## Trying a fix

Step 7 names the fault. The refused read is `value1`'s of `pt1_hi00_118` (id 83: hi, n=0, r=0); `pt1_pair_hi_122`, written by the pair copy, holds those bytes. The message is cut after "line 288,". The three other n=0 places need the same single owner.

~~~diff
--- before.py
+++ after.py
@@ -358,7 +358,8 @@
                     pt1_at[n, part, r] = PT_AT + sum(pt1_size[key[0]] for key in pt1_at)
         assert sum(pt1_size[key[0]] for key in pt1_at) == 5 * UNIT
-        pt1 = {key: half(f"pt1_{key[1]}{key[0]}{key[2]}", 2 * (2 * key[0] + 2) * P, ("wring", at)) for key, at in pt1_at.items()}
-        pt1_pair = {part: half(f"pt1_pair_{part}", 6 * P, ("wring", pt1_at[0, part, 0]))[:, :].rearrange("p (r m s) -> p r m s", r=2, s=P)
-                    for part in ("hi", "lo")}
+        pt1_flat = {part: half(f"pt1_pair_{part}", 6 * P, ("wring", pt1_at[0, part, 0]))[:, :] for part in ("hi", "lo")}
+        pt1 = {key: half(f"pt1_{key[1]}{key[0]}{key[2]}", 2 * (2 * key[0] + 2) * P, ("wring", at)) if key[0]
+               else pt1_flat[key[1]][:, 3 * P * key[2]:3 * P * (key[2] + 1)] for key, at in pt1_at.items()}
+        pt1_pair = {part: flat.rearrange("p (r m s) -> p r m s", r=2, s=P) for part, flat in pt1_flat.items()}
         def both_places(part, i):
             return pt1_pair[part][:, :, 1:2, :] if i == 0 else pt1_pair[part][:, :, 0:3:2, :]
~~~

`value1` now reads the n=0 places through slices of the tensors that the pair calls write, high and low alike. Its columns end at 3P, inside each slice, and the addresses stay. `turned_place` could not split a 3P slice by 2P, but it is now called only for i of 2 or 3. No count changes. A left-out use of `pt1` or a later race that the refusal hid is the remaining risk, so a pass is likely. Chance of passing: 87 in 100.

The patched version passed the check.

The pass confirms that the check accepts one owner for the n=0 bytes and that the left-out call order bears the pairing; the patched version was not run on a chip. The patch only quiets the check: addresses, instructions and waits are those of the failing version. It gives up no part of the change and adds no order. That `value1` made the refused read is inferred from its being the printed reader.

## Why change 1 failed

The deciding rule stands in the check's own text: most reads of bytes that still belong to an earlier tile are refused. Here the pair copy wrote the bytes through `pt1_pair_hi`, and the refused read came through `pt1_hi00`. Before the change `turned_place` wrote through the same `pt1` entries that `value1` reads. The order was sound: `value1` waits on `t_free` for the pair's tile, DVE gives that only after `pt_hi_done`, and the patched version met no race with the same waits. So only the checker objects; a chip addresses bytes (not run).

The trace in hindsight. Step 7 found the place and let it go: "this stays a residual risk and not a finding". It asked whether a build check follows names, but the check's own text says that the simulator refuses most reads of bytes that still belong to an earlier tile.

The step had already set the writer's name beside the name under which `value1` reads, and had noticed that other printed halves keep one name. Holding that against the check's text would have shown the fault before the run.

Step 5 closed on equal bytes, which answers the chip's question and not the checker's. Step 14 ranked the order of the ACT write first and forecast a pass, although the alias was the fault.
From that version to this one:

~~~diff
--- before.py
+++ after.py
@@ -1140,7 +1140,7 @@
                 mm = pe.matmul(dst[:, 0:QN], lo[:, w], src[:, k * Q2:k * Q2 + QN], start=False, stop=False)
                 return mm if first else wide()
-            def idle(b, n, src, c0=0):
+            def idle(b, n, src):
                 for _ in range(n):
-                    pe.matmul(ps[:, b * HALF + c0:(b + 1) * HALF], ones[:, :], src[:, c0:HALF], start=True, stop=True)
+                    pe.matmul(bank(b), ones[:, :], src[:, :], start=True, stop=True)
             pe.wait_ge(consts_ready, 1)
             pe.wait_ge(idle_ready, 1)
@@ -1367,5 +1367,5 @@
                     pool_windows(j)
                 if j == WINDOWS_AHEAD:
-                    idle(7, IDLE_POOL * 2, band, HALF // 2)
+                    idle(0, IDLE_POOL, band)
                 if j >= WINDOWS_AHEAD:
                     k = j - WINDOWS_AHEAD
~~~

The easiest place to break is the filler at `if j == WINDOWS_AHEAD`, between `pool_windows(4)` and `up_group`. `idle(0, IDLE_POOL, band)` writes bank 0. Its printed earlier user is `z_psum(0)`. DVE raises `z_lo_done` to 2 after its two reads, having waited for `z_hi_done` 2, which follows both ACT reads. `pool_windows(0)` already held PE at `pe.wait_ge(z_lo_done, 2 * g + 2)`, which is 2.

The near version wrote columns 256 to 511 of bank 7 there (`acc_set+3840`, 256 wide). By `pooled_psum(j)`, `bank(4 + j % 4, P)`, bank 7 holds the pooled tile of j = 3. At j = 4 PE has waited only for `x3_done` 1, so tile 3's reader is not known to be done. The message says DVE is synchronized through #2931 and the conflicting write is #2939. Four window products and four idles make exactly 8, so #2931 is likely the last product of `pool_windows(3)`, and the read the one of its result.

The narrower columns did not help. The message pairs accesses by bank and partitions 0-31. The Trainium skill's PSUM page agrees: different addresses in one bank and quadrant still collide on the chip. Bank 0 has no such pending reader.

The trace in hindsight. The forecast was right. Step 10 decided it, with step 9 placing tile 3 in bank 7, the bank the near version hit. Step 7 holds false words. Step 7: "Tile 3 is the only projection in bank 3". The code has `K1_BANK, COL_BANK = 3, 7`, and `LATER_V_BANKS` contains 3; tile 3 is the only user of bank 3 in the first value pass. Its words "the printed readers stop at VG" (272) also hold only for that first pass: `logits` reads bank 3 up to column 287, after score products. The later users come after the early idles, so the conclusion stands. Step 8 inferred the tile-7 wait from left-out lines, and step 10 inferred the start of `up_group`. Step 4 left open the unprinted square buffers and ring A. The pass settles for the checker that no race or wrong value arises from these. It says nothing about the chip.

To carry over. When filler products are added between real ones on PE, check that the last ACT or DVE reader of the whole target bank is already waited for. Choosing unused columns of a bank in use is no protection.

# WORK INSTRUCTIONS:
Across the whole listing, every line must be copied exactly.

# RESULT OF THIS TASK:
## Trying a fix

Step 7 names the fault. The refused read is `value1`'s of `pt1_hi00_118` (id 83: hi, n=0, r=0); `pt1_pair_hi_122`, written by the pair copy, holds those bytes. The message is cut after "line 288,". The three other n=0 places need the same single owner.

~~~diff
--- before.py
+++ after.py
@@ -358,7 +358,8 @@
                     pt1_at[n, part, r] = PT_AT + sum(pt1_size[key[0]] for key in pt1_at)
         assert sum(pt1_size[key[0]] for key in pt1_at) == 5 * UNIT
-        pt1 = {key: half(f"pt1_{key[1]}{key[0]}{key[2]}", 2 * (2 * key[0] + 2) * P, ("wring", at)) for key, at in pt1_at.items()}
-        pt1_pair = {part: half(f"pt1_pair_{part}", 6 * P, ("wring", pt1_at[0, part, 0]))[:, :].rearrange("p (r m s) -> p r m s", r=2, s=P)
-                    for part in ("hi", "lo")}
+        pt1_flat = {part: half(f"pt1_pair_{part}", 6 * P, ("wring", pt1_at[0, part, 0]))[:, :] for part in ("hi", "lo")}
+        pt1 = {key: half(f"pt1_{key[1]}{key[0]}{key[2]}", 2 * (2 * key[0] + 2) * P, ("wring", at)) if key[0]
+               else pt1_flat[key[1]][:, 3 * P * key[2]:3 * P * (key[2] + 1)] for key, at in pt1_at.items()}
+        pt1_pair = {part: flat.rearrange("p (r m s) -> p r m s", r=2, s=P) for part, flat in pt1_flat.items()}
         def both_places(part, i):
             return pt1_pair[part][:, :, 1:2, :] if i == 0 else pt1_pair[part][:, :, 0:3:2, :]
~~~

`value1` now reads the n=0 places through slices of the tensors that the pair calls write, high and low alike. Its columns end at 3P, inside each slice, and the addresses stay. `turned_place` could not split a 3P slice by 2P, but it is now called only for i of 2 or 3. No count changes. A left-out use of `pt1` or a later race that the refusal hid is the remaining risk, so a pass is likely. Chance of passing: 87 in 100.

The patched version passed the check.

The pass confirms that the check accepts one owner for the n=0 bytes and that the left-out call order bears the pairing; the patched version was not run on a chip. The patch only quiets the check: addresses, instructions and waits are those of the failing version. It gives up no part of the change and adds no order. That `value1` made the refused read is inferred from its being the printed reader.

## Why change 1 failed

The deciding rule stands in the check's own text: most reads of bytes that still belong to an earlier tile are refused. Here the pair copy wrote the bytes through `pt1_pair_hi`, and the refused read came through `pt1_hi00`. Before the change `turned_place` wrote through the same `pt1` entries that `value1` reads. The order was sound: `value1` waits on `t_free` for the pair's tile, DVE gives that only after `pt_hi_done`, and the patched version met no race with the same waits. So only the checker objects; a chip addresses bytes (not run).

The trace in hindsight. Step 7 found the place and let it go: "this stays a residual risk and not a finding". It asked whether a build check follows names, but the check's own text says that the simulator refuses most reads of bytes that still belong to an earlier tile.

The step had already set the writer's name beside the name under which `value1` reads, and had noticed that other printed halves keep one name. Holding that against the check's text would have shown the fault before the run.

Step 5 closed on equal bytes, which answers the chip's question and not the checker's. Step 14 ranked the order of the ACT write first and forecast a pass, although the alias was the fault.
From that version to this one:

~~~diff
--- before.py
+++ after.py
@@ -1140,7 +1140,7 @@
                 mm = pe.matmul(dst[:, 0:QN], lo[:, w], src[:, k * Q2:k * Q2 + QN], start=False, stop=False)
                 return mm if first else wide()
-            def idle(b, n, src, c0=0):
+            def idle(b, n, src):
                 for _ in range(n):
-                    pe.matmul(ps[:, b * HALF + c0:(b + 1) * HALF], ones[:, :], src[:, c0:HALF], start=True, stop=True)
+                    pe.matmul(bank(b), ones[:, :], src[:, :], start=True, stop=True)
             pe.wait_ge(consts_ready, 1)
             pe.wait_ge(idle_ready, 1)
@@ -1367,5 +1367,5 @@
                     pool_windows(j)
                 if j == WINDOWS_AHEAD:
-                    idle(7, IDLE_POOL * 2, band, HALF // 2)
+                    idle(0, IDLE_POOL, band)
                 if j >= WINDOWS_AHEAD:
                     k = j - WINDOWS_AHEAD
~~~

The easiest place to break is the filler at `if j == WINDOWS_AHEAD`, between `pool_windows(4)` and `up_group`. `idle(0, IDLE_POOL, band)` writes bank 0. Its printed earlier user is `z_psum(0)`. DVE raises `z_lo_done` to 2 after its two reads, having waited for `z_hi_done` 2, which follows both ACT reads. `pool_windows(0)` already held PE at `pe.wait_ge(z_lo_done, 2 * g + 2)`, which is 2.

The near version wrote columns 256 to 511 of bank 7 there (`acc_set+3840`, 256 wide). By `pooled_psum(j)`, `bank(4 + j % 4, P)`, bank 7 holds the pooled tile of j = 3. At j = 4 PE has waited only for `x3_done` 1, so tile 3's reader is not known to be done. The message says DVE is synchronized through #2931 and the conflicting write is #2939. Four window products and four idles make exactly 8, so #2931 is likely the last product of `pool_windows(3)`, and the read the one of its result.

The narrower columns did not help. The message pairs accesses by bank and partitions 0-31. The Trainium skill's PSUM page agrees: different addresses in one bank and quadrant still collide on the chip. Bank 0 has no such pending reader.

The trace in hindsight. The forecast was right. Step 10 decided it, with step 9 placing tile 3 in bank 7, the bank the near version hit. Step 7 holds false words. Step 7: "Tile 3 is the only projection in bank 3". The code has `K1_BANK, COL_BANK = 3, 7`, and `LATER_V_BANKS` contains 3; tile 3 is the only user of bank 3 in the first value pass. Its words "the printed readers stop at VG" (272) also hold only for that first pass: `logits` reads bank 3 up to column 287, after score products. The later users come after the early idles, so the conclusion stands. Step 8 inferred the tile-7 wait from left-out lines, and step 10 inferred the start of `up_group`. Step 4 left open the unprinted square buffers and ring A. The pass settles for the checker that no race or wrong value arises from these. It says nothing about the chip.

To carry over. When filler products are added between real ones on PE, check that the last ACT or DVE reader of the whole target bank is already waited for. Choosing unused columns of a bank in use is no protection.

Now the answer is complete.